**The data**.
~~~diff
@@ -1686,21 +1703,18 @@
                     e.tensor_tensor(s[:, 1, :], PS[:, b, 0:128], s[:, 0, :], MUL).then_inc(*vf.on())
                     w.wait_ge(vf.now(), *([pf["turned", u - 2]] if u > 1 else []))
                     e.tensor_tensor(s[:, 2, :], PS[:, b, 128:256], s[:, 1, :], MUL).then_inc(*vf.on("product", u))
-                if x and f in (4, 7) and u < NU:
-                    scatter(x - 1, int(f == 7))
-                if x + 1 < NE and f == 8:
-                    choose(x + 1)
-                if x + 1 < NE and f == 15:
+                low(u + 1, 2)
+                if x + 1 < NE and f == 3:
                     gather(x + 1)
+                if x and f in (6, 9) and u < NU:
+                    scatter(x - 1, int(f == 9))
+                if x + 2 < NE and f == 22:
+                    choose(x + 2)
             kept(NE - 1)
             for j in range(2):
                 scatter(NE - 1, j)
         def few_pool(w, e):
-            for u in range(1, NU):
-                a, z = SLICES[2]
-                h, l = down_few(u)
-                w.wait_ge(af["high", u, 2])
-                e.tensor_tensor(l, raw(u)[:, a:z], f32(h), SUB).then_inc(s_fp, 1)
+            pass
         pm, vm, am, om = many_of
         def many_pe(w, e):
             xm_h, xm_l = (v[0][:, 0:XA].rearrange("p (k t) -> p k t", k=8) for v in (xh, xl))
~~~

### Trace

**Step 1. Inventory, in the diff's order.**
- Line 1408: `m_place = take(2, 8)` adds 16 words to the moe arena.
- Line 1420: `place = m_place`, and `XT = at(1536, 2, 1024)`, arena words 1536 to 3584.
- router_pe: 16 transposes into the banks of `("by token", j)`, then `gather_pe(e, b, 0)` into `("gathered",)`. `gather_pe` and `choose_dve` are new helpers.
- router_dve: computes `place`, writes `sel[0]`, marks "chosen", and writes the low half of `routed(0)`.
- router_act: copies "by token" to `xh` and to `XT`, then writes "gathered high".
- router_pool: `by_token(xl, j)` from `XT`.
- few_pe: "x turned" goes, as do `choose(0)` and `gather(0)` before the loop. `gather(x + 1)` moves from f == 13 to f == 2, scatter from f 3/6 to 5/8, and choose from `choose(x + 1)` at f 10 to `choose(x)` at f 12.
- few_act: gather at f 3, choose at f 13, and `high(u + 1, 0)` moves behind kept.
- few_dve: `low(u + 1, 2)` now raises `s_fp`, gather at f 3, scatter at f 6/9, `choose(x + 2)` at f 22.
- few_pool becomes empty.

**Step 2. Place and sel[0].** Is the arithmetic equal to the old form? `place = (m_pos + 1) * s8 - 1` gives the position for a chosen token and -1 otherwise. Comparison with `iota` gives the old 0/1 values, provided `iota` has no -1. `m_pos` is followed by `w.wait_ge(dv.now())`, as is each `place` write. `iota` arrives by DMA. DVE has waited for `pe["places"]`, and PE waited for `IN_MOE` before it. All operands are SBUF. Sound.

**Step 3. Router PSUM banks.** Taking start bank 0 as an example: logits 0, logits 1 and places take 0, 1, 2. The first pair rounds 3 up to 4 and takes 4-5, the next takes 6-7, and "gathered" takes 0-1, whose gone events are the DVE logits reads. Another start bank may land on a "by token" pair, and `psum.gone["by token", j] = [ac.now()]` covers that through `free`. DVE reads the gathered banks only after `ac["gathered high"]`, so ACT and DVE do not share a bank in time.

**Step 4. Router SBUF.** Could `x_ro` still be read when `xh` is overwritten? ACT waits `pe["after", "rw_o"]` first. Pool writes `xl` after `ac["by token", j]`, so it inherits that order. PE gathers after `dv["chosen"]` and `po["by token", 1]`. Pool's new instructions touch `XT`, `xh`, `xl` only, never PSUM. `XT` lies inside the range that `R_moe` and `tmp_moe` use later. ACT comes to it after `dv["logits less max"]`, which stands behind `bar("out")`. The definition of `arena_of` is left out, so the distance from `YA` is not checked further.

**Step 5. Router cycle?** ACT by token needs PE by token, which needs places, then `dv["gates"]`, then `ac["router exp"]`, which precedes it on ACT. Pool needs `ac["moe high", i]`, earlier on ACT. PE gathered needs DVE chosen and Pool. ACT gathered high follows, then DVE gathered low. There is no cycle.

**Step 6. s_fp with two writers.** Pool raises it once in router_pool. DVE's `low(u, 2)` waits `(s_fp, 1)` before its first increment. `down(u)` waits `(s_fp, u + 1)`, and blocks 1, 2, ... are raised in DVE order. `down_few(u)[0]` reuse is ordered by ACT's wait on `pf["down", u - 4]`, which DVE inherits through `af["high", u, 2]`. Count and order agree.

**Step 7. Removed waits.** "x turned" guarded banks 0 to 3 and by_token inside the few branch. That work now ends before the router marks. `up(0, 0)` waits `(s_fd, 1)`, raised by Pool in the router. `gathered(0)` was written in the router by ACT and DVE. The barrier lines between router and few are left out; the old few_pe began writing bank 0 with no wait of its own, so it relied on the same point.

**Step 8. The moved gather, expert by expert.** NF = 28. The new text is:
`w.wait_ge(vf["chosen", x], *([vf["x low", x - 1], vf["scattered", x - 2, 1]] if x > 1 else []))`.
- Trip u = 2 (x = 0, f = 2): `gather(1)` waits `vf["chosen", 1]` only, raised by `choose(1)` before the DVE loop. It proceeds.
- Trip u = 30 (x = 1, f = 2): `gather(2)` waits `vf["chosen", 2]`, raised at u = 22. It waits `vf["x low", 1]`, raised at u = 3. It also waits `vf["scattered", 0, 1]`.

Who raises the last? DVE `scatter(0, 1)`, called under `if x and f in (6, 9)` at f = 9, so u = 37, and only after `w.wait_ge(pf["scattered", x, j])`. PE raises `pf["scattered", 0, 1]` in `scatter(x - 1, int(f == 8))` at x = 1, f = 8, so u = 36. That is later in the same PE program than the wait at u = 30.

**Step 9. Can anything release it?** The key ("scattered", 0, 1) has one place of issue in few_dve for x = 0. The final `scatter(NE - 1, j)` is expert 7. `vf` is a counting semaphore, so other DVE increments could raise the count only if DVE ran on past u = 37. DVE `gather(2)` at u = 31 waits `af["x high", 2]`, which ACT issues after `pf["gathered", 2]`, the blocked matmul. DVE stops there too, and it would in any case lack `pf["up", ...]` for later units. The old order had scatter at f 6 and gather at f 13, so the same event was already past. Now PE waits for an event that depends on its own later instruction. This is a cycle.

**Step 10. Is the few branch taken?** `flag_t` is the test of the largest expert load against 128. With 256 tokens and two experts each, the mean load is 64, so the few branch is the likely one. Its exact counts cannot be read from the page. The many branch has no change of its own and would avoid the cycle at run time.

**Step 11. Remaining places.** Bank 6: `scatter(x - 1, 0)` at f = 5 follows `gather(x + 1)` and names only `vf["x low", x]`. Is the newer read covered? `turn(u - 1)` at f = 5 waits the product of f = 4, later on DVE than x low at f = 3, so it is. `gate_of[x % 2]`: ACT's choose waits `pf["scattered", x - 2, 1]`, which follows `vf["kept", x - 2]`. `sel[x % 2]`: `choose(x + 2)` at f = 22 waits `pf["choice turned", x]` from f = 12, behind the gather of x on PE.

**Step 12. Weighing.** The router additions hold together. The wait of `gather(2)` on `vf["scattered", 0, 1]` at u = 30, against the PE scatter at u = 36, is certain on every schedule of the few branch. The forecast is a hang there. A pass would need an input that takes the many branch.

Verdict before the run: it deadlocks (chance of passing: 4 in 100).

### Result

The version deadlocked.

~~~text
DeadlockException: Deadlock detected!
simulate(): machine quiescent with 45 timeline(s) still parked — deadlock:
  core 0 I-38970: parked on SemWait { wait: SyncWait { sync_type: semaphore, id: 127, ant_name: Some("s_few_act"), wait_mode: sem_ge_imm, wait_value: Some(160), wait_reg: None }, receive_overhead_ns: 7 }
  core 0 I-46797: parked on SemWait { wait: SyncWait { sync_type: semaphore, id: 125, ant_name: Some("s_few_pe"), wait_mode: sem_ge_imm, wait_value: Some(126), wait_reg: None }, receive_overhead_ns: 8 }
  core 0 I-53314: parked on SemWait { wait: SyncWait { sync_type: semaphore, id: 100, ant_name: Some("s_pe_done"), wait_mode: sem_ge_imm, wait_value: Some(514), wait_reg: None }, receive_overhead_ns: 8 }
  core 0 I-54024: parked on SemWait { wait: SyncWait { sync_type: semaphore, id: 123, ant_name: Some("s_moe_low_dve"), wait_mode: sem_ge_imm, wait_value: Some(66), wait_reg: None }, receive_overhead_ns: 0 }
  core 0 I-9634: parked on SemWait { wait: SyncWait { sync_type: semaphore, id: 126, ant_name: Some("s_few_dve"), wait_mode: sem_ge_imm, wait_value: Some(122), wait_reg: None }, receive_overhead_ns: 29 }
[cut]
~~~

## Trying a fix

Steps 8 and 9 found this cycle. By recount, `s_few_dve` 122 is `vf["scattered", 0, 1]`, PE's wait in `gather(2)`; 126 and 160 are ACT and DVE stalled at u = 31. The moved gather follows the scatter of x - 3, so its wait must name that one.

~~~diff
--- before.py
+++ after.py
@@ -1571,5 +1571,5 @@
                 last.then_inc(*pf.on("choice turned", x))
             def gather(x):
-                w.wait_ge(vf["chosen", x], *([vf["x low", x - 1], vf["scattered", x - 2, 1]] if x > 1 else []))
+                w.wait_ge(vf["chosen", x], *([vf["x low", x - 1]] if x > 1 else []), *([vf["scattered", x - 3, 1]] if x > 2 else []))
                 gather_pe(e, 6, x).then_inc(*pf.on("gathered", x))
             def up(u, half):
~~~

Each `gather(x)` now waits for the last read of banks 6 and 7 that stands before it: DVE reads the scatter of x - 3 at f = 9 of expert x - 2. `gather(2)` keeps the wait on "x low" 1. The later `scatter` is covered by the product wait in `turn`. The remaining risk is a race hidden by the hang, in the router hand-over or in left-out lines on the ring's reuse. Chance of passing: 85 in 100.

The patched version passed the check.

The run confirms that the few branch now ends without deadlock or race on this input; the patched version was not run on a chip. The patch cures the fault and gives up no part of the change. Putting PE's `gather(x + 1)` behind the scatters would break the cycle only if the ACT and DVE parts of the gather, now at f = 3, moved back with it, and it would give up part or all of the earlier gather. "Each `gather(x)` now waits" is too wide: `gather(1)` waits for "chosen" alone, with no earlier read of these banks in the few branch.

**Problem**. Go through the records above and copy every line holding the word "words".

**Expected answer**.
- Line 1408: `m_place = take(2, 8)` adds 16 words to the moe arena.
- Line 1420: `place = m_place`, and `XT = at(1536, 2, 1024)`, arena words 1536 to 3584.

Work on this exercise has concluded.